Give again the entries below exactly, beginning at the first line and ending at the line with "2, 32], BF)".

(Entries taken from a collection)
***

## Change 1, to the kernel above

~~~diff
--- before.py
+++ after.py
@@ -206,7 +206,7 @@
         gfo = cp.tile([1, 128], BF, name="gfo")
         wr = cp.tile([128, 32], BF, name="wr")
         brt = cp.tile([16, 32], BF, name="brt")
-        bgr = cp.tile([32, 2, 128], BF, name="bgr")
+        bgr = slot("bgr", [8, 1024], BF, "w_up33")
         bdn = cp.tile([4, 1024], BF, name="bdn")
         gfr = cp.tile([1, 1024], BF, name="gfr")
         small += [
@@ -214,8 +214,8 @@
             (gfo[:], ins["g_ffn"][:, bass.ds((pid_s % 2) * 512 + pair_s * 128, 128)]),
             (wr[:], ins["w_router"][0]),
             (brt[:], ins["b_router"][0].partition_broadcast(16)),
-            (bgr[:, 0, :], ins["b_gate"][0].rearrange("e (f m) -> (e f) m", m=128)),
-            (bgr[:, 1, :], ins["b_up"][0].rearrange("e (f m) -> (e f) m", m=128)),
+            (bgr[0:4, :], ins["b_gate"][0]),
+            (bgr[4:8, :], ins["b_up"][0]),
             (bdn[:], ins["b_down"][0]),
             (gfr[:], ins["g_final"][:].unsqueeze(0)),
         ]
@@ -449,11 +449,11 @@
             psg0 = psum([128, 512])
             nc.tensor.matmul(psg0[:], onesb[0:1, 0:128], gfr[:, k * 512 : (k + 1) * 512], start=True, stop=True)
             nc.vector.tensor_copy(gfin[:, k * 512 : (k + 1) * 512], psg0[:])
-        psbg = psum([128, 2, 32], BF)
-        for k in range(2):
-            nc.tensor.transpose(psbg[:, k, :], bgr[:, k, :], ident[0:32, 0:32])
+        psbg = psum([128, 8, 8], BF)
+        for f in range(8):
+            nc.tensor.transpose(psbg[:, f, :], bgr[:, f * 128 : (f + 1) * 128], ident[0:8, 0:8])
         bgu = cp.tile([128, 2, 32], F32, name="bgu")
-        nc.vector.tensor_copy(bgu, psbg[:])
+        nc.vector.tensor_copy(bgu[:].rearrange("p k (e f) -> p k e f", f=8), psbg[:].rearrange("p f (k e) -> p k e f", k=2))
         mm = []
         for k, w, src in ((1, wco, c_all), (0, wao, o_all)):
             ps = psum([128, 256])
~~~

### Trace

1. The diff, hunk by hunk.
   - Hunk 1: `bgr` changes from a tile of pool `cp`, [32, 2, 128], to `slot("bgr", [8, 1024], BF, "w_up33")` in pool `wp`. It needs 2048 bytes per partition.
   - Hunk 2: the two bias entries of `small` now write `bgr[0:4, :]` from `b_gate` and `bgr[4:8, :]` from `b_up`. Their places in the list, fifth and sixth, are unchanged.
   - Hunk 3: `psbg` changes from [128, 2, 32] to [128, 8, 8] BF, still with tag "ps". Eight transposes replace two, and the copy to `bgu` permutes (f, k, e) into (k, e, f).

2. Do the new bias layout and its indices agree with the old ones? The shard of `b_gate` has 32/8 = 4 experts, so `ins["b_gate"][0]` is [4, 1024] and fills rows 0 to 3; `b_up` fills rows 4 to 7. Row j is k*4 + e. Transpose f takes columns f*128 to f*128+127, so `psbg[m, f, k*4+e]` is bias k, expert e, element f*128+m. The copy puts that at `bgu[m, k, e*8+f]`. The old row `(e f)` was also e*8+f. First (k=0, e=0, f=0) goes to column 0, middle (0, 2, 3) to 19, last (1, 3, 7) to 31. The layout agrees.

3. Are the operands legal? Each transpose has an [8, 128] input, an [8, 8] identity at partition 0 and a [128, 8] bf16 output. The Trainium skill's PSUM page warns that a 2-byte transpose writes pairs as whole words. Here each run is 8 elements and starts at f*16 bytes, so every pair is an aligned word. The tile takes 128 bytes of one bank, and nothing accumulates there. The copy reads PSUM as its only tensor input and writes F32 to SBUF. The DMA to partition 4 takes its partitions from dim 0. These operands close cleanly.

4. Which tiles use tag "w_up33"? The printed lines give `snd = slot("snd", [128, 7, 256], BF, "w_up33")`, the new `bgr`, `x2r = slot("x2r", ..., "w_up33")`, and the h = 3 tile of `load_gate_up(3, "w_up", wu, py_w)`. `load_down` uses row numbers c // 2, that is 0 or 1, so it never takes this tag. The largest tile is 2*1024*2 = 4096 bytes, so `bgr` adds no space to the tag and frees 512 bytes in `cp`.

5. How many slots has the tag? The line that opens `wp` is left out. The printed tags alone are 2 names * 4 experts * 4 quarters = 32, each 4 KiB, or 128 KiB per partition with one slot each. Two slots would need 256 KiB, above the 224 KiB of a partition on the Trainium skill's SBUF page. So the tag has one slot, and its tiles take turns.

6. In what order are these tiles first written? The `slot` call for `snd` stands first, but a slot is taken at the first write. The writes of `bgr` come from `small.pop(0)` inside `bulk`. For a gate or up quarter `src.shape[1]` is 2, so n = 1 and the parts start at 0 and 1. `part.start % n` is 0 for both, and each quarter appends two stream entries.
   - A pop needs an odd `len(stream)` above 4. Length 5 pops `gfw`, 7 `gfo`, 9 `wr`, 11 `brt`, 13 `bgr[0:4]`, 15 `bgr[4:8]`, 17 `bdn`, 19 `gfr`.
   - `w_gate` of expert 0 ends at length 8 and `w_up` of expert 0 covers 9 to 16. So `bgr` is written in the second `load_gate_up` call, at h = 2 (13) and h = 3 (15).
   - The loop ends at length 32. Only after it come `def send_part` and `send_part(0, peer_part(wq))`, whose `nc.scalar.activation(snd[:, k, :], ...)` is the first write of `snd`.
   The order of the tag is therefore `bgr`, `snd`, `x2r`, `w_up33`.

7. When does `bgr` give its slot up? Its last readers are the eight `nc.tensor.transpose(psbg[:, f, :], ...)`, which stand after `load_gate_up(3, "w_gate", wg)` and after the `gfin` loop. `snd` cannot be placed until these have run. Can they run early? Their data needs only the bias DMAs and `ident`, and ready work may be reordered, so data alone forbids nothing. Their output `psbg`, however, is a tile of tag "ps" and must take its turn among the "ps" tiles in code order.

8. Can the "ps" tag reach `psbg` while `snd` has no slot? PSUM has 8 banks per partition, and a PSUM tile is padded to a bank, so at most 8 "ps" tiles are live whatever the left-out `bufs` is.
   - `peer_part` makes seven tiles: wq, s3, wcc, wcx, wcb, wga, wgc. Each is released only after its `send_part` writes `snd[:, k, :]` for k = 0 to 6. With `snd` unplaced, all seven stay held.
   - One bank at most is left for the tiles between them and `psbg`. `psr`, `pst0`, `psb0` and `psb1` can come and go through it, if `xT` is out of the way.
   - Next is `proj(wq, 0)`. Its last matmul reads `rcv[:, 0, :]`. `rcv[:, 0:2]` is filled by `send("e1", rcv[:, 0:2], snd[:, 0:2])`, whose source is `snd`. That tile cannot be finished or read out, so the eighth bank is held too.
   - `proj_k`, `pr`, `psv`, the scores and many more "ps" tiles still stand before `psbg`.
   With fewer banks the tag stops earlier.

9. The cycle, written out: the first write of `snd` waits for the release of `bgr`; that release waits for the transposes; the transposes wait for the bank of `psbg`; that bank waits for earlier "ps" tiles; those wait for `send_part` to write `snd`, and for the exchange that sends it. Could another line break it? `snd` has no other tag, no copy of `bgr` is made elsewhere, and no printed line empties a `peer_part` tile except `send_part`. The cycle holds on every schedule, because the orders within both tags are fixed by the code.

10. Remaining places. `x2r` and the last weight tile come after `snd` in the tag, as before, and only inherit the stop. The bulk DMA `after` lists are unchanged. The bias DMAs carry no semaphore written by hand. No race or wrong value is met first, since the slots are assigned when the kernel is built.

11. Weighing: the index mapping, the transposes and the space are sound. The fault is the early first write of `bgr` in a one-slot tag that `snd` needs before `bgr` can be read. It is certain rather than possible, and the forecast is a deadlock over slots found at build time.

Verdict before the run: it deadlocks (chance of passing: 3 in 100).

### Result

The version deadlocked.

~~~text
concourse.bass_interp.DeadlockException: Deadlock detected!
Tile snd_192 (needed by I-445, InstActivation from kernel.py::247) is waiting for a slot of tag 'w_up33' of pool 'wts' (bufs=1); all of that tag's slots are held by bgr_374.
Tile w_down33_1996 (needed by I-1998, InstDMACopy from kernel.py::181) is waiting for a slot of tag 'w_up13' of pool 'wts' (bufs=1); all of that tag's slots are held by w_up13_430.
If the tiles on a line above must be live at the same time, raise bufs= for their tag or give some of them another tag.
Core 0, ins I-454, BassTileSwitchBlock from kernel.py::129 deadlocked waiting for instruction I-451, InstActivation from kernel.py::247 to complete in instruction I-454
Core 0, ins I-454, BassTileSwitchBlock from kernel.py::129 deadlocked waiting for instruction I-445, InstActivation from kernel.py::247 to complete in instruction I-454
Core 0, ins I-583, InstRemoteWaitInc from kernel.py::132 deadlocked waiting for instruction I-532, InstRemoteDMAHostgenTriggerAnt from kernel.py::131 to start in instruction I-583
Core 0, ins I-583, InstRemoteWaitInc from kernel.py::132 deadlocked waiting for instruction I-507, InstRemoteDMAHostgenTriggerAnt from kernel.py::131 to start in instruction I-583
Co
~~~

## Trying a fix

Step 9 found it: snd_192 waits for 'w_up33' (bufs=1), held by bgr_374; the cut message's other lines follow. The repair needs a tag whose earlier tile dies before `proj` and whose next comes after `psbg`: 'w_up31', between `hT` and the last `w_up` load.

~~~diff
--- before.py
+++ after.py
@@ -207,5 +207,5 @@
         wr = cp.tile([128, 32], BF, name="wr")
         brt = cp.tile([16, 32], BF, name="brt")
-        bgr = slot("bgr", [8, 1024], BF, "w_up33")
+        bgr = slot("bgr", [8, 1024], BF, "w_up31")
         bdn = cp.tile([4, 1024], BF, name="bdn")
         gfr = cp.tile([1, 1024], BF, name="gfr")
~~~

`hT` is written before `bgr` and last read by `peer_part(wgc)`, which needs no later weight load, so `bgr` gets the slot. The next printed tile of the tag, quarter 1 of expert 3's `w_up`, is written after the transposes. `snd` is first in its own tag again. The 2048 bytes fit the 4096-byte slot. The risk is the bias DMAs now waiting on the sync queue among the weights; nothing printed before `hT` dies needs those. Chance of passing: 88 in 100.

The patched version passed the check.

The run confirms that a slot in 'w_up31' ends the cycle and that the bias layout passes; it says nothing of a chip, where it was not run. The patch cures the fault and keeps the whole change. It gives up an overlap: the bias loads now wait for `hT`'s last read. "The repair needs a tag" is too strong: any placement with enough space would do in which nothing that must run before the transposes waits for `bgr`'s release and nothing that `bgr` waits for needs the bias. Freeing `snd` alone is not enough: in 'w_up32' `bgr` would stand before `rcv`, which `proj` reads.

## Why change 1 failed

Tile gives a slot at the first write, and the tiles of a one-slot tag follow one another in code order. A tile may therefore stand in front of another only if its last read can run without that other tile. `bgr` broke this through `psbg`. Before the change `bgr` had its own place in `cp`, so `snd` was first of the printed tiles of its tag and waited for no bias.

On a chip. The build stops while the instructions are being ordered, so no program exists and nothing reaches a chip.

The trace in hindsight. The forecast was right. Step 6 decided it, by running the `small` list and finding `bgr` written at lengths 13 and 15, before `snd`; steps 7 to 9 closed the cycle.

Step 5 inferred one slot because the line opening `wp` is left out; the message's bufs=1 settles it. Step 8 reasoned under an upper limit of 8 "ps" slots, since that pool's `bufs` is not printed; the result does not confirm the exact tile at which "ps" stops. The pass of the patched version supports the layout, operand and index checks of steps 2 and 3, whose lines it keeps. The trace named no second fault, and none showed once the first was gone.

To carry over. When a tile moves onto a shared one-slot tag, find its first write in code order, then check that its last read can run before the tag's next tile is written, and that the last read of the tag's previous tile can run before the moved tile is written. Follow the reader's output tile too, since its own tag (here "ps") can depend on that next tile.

***

FINISHED EXERCISE ▸
## Change 1, to the kernel above

~~~diff
--- before.py
+++ after.py
@@ -206,7 +206,7 @@
         gfo = cp.tile([1, 128], BF, name="gfo")
         wr = cp.tile([128, 32], BF, name="wr")
         brt = cp.tile([16, 32], BF, name="brt")
-        bgr = cp.tile([32, 2, 128], BF, name="bgr")
+        bgr = slot("bgr", [8, 1024], BF, "w_up33")
         bdn = cp.tile([4, 1024], BF, name="bdn")
         gfr = cp.tile([1, 1024], BF, name="gfr")
         small += [
@@ -214,8 +214,8 @@
             (gfo[:], ins["g_ffn"][:, bass.ds((pid_s % 2) * 512 + pair_s * 128, 128)]),
             (wr[:], ins["w_router"][0]),
             (brt[:], ins["b_router"][0].partition_broadcast(16)),
-            (bgr[:, 0, :], ins["b_gate"][0].rearrange("e (f m) -> (e f) m", m=128)),
-            (bgr[:, 1, :], ins["b_up"][0].rearrange("e (f m) -> (e f) m", m=128)),
+            (bgr[0:4, :], ins["b_gate"][0]),
+            (bgr[4:8, :], ins["b_up"][0]),
             (bdn[:], ins["b_down"][0]),
             (gfr[:], ins["g_final"][:].unsqueeze(0)),
         ]
@@ -449,11 +449,11 @@
             psg0 = psum([128, 512])
             nc.tensor.matmul(psg0[:], onesb[0:1, 0:128], gfr[:, k * 512 : (k + 1) * 512], start=True, stop=True)
             nc.vector.tensor_copy(gfin[:, k * 512 : (k + 1) * 512], psg0[:])
-        psbg = psum([128, 2, 32], BF)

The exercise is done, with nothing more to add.